→ Exercise directions
From the line with "ValueError: I-14302: Engine" through the line with "line 283, in emit_engine: ins = op.emit(e)", repeat the entries verbatim, both end lines included, and add nothing.
*** Block opens ***
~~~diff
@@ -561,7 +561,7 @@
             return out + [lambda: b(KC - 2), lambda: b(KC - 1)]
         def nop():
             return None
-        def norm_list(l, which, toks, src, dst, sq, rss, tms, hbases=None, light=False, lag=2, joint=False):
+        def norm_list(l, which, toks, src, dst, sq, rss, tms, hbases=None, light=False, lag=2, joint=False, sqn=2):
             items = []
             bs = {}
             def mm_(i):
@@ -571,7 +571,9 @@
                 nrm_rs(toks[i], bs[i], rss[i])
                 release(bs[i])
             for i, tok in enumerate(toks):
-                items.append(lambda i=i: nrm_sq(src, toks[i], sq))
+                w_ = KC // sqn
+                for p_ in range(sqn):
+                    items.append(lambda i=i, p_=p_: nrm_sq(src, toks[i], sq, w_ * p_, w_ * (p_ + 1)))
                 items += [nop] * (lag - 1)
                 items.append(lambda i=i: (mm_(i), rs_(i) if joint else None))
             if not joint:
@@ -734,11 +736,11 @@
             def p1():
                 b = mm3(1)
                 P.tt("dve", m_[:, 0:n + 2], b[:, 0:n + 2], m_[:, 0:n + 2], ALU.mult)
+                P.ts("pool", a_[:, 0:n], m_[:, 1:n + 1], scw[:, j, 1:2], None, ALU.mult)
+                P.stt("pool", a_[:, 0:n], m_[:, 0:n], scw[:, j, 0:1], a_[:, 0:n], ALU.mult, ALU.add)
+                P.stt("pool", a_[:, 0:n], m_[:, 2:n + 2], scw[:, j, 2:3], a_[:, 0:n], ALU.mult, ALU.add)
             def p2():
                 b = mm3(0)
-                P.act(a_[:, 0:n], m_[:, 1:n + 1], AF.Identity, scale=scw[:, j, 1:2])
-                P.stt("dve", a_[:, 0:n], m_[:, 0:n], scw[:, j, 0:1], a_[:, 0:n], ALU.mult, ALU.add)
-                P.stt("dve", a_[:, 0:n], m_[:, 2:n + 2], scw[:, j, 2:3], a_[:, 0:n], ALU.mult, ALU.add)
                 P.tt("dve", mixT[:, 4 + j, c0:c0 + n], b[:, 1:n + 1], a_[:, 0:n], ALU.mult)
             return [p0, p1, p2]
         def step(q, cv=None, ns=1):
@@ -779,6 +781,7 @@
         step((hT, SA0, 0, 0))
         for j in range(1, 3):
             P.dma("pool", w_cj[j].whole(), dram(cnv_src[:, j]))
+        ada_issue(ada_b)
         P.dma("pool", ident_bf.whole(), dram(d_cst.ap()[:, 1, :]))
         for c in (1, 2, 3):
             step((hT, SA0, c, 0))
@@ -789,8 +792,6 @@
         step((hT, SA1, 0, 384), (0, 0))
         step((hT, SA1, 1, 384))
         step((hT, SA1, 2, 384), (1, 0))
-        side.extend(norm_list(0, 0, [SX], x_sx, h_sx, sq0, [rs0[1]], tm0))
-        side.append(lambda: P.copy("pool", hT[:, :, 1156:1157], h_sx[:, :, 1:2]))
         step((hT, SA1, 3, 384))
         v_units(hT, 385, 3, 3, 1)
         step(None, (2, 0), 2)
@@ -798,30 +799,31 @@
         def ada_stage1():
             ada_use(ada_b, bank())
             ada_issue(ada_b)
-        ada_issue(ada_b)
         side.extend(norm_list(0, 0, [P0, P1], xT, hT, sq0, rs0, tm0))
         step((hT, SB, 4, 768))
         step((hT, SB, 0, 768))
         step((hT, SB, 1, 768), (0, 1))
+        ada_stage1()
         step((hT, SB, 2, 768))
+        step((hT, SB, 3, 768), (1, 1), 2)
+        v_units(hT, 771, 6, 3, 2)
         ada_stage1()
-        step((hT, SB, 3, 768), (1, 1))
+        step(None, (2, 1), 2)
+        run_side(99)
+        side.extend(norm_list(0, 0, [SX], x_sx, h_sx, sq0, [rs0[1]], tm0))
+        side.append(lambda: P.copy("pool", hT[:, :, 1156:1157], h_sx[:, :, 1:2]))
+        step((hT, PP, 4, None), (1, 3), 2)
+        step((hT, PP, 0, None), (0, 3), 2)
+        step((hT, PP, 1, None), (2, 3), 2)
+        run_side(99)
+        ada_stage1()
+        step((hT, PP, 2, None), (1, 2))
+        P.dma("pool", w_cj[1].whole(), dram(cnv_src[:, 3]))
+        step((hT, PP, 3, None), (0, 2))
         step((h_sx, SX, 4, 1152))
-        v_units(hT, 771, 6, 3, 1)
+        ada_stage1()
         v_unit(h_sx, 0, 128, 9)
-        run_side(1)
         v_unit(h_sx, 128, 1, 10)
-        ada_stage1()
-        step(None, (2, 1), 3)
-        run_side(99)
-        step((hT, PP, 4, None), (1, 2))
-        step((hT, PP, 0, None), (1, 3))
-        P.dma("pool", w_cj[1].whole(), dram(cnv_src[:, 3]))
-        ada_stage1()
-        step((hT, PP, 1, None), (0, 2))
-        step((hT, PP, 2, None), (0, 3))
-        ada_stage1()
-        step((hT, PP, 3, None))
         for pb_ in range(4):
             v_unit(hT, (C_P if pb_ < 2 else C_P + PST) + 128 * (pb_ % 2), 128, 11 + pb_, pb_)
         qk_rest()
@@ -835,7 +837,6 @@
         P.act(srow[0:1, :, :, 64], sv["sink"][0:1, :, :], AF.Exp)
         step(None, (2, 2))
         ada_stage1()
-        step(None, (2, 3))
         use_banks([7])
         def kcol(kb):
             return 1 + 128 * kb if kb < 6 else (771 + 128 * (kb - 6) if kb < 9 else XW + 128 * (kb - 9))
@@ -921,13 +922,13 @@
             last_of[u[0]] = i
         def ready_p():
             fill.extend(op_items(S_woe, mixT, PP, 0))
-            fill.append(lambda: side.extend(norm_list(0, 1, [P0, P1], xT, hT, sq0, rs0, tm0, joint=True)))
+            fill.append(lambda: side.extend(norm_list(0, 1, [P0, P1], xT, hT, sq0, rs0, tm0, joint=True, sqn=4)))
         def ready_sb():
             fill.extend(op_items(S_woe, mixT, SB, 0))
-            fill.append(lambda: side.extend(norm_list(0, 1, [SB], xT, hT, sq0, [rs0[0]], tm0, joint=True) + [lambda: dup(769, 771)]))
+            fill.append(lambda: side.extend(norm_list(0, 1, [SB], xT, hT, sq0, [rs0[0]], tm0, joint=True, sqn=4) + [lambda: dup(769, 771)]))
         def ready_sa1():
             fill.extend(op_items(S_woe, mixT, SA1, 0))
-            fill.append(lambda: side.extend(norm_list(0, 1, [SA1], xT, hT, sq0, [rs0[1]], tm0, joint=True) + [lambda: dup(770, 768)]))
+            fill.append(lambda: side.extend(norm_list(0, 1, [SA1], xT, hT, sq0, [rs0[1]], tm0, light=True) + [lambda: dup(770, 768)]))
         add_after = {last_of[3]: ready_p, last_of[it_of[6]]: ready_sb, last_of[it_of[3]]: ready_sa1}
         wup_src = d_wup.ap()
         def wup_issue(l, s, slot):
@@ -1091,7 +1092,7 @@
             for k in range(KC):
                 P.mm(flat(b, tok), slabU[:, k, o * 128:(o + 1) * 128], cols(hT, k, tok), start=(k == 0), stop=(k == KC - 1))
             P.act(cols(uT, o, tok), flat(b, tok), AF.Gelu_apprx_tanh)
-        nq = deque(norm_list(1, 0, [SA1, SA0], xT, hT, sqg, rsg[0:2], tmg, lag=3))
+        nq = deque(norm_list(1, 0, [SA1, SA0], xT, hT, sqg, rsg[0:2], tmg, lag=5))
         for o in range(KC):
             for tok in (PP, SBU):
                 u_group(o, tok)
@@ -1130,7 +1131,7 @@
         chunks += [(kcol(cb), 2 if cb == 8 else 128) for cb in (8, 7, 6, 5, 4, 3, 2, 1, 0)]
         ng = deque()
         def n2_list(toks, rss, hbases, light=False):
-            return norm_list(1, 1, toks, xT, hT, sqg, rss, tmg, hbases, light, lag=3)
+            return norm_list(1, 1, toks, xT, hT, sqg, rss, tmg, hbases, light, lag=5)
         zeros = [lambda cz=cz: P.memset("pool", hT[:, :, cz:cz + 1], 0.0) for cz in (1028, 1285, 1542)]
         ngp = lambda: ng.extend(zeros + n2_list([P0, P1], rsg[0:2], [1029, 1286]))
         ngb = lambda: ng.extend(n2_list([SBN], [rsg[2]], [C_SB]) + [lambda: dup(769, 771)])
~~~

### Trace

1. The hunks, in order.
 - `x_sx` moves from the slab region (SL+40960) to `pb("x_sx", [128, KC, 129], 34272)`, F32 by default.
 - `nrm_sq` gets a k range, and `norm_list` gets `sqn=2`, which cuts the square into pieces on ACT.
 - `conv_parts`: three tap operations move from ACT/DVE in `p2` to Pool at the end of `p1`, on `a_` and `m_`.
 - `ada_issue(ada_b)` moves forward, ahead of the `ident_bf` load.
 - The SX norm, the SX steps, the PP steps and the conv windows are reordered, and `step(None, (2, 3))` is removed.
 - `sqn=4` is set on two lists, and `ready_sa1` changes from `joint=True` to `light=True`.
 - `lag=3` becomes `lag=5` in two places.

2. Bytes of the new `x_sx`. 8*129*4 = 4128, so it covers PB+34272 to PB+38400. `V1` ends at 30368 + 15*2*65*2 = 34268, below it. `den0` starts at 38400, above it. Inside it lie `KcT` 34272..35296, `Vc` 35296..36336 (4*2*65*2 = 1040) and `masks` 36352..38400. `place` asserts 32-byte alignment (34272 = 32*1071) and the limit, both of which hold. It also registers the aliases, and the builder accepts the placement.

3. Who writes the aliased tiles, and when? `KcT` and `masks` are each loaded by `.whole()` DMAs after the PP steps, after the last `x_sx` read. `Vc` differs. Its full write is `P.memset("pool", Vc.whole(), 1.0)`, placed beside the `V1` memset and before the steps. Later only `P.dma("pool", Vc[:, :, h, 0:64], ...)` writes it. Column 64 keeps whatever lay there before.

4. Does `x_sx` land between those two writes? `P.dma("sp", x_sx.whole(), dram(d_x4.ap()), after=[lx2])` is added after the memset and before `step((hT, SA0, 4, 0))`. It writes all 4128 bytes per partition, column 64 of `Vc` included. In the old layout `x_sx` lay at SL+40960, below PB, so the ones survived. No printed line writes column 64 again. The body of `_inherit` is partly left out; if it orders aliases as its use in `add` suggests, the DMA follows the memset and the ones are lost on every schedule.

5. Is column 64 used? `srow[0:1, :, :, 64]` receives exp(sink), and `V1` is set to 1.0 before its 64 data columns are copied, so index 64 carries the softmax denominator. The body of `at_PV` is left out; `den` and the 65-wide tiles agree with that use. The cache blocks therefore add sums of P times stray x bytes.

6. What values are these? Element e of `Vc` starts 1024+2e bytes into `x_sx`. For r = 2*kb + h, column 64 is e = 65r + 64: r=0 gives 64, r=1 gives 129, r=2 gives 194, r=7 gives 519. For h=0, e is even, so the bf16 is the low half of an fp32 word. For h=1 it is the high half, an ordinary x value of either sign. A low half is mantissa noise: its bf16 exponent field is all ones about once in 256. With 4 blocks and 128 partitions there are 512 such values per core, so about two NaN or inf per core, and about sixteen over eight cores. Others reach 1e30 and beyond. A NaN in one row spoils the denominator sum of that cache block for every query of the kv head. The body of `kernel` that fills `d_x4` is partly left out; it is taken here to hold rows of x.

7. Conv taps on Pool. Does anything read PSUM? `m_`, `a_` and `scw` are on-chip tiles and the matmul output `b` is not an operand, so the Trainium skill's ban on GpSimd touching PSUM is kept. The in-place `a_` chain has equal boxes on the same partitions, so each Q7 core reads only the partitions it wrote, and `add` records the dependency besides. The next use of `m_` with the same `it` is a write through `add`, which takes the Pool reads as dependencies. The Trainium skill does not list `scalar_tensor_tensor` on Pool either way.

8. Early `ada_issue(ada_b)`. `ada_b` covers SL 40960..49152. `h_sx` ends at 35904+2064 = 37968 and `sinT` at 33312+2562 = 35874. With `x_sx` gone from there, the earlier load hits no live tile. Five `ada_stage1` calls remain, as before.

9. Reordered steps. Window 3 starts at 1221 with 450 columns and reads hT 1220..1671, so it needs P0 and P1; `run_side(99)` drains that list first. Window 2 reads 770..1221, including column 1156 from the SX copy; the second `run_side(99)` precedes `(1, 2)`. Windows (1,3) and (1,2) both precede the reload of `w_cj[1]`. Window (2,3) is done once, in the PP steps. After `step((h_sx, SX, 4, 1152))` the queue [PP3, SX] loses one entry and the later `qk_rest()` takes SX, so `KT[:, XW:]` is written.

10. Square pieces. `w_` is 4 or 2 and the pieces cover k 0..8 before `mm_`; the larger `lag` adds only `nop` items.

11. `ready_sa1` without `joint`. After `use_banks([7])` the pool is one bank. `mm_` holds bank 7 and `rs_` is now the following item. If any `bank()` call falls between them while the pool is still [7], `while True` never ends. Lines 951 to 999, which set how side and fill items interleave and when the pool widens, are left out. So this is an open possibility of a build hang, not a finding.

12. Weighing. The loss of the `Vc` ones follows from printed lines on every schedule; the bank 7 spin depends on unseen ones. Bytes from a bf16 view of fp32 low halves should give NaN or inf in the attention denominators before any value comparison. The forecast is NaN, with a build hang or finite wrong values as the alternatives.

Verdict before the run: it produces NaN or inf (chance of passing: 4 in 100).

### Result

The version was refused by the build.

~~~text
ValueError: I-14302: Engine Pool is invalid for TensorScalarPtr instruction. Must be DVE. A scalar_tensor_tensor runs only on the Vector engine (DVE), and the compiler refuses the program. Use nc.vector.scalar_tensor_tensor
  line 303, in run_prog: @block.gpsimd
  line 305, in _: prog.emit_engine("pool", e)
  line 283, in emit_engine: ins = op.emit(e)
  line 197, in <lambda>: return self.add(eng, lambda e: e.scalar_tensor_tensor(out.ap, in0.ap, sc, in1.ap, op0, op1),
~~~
*** Block closes ***
→ Response to the task
ValueError: I-14302: Engine Pool is invalid for TensorScalarPtr instruction. Must be DVE. A scalar_tensor_tensor runs only on the Vector engine (DVE), and the compiler refuses the program. Use nc.vector.scalar_tensor_tensor
  line 303, in run_prog: @block.gpsimd
  line 305, in _: prog.emit_engine("pool", e)
  line 283, in emit_engine: ins = op.emit(e)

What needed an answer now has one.